## Records shown
=======
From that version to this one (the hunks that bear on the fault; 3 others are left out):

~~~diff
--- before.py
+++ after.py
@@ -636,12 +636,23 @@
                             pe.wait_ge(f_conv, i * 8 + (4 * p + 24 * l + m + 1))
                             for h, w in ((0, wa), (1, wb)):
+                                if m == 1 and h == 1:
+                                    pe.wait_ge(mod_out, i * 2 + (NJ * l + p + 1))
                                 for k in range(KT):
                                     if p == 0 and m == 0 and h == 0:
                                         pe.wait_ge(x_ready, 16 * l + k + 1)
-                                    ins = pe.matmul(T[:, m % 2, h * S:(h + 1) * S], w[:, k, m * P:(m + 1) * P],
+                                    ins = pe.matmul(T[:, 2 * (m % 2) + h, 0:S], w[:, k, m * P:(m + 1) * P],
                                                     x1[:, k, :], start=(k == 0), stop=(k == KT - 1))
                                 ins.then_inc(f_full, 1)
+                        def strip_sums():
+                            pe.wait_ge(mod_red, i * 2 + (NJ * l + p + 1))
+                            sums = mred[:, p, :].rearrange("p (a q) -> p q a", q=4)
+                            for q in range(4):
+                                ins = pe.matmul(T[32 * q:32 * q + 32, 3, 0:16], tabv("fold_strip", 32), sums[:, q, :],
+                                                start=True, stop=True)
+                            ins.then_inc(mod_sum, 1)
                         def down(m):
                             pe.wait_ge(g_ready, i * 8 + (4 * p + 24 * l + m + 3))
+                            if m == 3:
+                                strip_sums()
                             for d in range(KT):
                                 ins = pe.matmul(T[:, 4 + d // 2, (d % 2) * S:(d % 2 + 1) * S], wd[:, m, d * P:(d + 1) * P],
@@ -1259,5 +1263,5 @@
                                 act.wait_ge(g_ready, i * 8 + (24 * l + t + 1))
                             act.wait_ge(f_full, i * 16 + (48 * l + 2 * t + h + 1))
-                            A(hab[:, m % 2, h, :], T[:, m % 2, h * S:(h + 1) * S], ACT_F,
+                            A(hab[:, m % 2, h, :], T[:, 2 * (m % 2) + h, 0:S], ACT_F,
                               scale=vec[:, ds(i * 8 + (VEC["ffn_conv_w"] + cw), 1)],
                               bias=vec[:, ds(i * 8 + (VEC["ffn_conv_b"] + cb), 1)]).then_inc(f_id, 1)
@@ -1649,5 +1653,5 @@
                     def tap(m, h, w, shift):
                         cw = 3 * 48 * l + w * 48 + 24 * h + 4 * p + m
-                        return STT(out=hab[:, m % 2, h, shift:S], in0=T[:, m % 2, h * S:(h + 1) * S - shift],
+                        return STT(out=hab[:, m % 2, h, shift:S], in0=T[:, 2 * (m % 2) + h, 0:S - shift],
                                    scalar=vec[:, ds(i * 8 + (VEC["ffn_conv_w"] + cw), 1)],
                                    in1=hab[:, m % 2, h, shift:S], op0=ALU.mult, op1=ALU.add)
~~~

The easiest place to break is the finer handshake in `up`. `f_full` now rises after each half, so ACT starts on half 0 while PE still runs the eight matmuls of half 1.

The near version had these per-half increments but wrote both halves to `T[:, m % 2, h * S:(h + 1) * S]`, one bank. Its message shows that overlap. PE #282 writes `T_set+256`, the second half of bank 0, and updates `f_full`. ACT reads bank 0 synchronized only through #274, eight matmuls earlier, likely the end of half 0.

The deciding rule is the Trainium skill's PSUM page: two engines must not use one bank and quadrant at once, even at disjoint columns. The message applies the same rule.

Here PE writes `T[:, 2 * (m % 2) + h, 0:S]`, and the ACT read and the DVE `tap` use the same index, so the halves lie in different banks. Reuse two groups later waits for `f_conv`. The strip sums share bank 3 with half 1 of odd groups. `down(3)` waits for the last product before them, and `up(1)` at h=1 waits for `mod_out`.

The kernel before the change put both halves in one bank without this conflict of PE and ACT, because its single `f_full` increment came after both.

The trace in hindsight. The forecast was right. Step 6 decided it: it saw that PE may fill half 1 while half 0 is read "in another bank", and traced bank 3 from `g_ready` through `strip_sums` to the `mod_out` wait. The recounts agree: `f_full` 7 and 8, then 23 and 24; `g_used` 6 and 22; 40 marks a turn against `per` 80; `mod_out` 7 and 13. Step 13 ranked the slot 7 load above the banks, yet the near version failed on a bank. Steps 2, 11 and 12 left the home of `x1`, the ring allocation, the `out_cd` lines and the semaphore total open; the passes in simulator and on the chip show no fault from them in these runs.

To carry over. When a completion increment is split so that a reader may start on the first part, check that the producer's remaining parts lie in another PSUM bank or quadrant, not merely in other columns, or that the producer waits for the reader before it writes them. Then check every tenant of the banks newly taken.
=======
## The task
Your task is to output the material above exactly.

## Written reply
From that version to this one (the hunks that bear on the fault; 3 others are left out):

~~~diff
--- before.py
+++ after.py
@@ -636,12 +636,23 @@
                             pe.wait_ge(f_conv, i * 8 + (4 * p + 24 * l + m + 1))
                             for h, w in ((0, wa), (1, wb)):
+                                if m == 1 and h == 1:
+                                    pe.wait_ge(mod_out, i * 2 + (NJ * l + p + 1))
                                 for k in range(KT):
                                     if p == 0 and m == 0 and h == 0:
                                         pe.wait_ge(x_ready, 16 * l + k + 1)
-                                    ins = pe.matmul(T[:, m % 2, h * S:(h + 1) * S], w[:, k, m * P:(m + 1) * P],
+                                    ins = pe.matmul(T[:, 2 * (m % 2) + h, 0:S], w[:, k, m * P:(m + 1) * P],
                                                     x1[:, k, :], start=(k == 0), stop=(k == KT - 1))
                                 ins.then_inc(f_full, 1)
+                        def strip_sums():
+                            pe.wait_ge(mod_red, i * 2 + (NJ * l + p + 1))
+                            sums = mred[:, p, :].rearrange("p (a q) -> p q a", q=4)
+                            for q in range(4):
+                                ins = pe.matmul(T[32 * q:32 * q + 32, 3, 0:16], tabv("fold_strip", 32), sums[:, q, :],
+                                                start=True, stop=True)
+                            ins.then_inc(mod_sum, 1)
                         def down(m):
                             pe.wait_ge(g_ready, i * 8 + (4 * p + 24 * l + m + 3))
+                            if m == 3:
+                                strip_sums()
                             for d in range(KT):
                                 ins = pe.matmul(T[:, 4 + d // 2, (d % 2) * S:(d % 2 + 1) * S], wd[:, m, d * P:(d + 1) * P],
@@ -1259,5 +1263,5 @@
                                 act.wait_ge(g_ready, i * 8 + (24 * l + t + 1))
                             act.wait_ge(f_full, i * 16 + (48 * l + 2 * t + h + 1))
-                            A(hab[:, m % 2, h, :], T[:, m % 2, h * S:(h + 1) * S], ACT_F,
+                            A(hab[:, m % 2, h, :], T[:, 2 * (m % 2) + h, 0:S], ACT_F,
                               scale=vec[:, ds(i * 8 + (VEC["ffn_conv_w"] + cw), 1)],
                               bias=vec[:, ds(i * 8 + (VEC["ffn_conv_b"] + cb), 1)]).then_inc(f_id, 1)
@@ -1649,5 +1653,5 @@
                     def tap(m, h, w, shift):
                         cw = 3 * 48 * l + w * 48 + 24 * h + 4 * p + m
-                        return STT(out=hab[:, m % 2, h, shift:S], in0=T[:, m % 2, h * S:(h + 1) * S - shift],
+                        return STT(out=hab[:, m % 2, h, shift:S], in0=T[:, 2 * (m % 2) + h, 0:S - shift],
                                    scalar=vec[:, ds(i * 8 + (VEC["ffn_conv_w"] + cw), 1)],
                                    in1=hab[:, m % 2, h, shift:S], op0=ALU.mult, op1=ALU.add)
~~~

The easiest place to break is the finer handshake in `up`. `f_full` now rises after each half, so ACT starts on half 0 while PE still runs the eight matmuls of half 1.

The near version had these per-half increments but wrote both halves to `T[:, m % 2, h * S:(h + 1) * S]`, one bank. Its message shows that overlap. PE #282 writes `T_set+256`, the second half of bank 0, and updates `f_full`. ACT reads bank 0 synchronized only through #274, eight matmuls earlier, likely the end of half 0.

The deciding rule is the Trainium skill's PSUM page: two engines must not use one bank and quadrant at once, even at disjoint columns. The message applies the same rule.

Here PE writes `T[:, 2 * (m % 2) + h, 0:S]`, and the ACT read and the DVE `tap` use the same index, so the halves lie in different banks. Reuse two groups later waits for `f_conv`. The strip sums share bank 3 with half 1 of odd groups. `down(3)` waits for the last product before them, and `up(1)` at h=1 waits for `mod_out`.

The kernel before the change put both halves in one bank without this conflict of PE and ACT, because its single `f_full` increment came after both.

The trace in hindsight. The forecast was right. Step 6 decided it: it saw that PE may fill half 1 while half 0 is read "in another bank", and traced bank 3 from `g_ready` through `strip_sums` to the `mod_out` wait. The recounts agree: `f_full` 7 and 8, then 23 and 24; `g_used` 6 and 22; 40 marks a turn against `per` 80; `mod_out` 7 and 13. Step 13 ranked the slot 7 load above the banks, yet the near version failed on a bank. Steps 2, 11 and 12 left the home of `x1`, the ring allocation, the `out_cd` lines and the semaphore total open; the passes in simulator and on the chip show no fault from them in these runs.

To carry over. When a completion increment is split so that a reader may start on the first part, check that the producer's remaining parts lie in another PSUM bank or quadrant, not merely in other columns, or that the producer waits for the reader before it writes them. Then check every tenant of the banks newly taken.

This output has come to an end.